_About this exercise_
Your answer should be one number, the count of lines in the entries holding the word "kernel".
::: Records supplied
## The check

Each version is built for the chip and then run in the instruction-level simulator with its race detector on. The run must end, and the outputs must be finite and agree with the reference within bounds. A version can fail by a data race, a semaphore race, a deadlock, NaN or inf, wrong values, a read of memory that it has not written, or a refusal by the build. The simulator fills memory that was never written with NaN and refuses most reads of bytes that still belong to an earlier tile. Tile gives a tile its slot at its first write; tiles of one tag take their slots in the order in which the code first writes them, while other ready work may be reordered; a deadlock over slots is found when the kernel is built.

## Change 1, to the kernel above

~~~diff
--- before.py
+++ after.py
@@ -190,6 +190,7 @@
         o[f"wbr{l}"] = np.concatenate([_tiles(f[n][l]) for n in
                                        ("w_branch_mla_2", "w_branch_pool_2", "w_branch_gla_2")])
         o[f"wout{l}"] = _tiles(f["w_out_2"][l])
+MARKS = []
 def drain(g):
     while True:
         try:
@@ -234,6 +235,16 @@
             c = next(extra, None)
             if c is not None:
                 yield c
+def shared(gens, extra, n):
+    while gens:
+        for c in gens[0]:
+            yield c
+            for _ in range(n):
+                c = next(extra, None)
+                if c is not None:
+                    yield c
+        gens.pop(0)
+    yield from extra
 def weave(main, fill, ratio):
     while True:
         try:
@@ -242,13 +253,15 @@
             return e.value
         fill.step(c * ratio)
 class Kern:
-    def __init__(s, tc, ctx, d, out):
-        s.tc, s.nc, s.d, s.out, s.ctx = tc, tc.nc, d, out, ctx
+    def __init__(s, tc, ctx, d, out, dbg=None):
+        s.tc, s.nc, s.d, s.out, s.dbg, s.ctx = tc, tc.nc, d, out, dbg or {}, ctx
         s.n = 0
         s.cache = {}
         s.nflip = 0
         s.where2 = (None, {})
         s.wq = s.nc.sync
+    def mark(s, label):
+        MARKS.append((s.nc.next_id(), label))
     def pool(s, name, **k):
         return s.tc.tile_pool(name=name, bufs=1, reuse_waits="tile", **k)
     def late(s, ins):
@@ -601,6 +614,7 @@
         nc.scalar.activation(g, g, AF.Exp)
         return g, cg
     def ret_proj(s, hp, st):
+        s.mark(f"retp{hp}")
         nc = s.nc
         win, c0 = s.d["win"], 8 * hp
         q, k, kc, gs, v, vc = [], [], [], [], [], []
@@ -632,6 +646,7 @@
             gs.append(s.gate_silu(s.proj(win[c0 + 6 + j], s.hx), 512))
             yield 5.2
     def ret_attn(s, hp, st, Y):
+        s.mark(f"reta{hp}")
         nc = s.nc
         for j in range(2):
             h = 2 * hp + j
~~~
::::::
_Solution to the problem_
2